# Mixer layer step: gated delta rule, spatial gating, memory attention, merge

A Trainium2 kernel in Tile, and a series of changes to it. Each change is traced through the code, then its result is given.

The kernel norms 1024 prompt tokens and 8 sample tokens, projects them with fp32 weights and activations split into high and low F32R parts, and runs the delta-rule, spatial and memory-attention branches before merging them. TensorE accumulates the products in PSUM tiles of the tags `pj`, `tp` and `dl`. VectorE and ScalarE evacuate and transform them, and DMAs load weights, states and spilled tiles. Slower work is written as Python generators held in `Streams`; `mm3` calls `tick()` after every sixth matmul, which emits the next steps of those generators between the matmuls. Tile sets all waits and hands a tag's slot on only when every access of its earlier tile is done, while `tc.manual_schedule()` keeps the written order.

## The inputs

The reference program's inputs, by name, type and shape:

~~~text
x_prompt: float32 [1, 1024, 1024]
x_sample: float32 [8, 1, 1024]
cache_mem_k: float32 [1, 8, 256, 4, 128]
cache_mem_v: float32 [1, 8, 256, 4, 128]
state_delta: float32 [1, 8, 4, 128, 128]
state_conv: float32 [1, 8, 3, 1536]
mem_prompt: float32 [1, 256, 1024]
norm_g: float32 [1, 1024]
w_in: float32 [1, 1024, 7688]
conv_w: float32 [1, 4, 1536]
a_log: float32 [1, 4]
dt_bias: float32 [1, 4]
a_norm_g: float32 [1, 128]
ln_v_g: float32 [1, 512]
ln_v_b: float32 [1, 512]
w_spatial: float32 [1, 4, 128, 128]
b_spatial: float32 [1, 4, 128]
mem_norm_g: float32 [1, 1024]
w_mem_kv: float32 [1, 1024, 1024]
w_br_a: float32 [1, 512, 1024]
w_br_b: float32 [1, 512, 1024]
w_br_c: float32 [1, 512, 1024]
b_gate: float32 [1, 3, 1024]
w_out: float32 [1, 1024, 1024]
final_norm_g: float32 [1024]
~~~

===

> TASK STATEMENT: Search the listing above for lines containing "inputs", and copy them.

> WRITTEN REPLY:
## The inputs
The reference program's inputs, by name, type and shape:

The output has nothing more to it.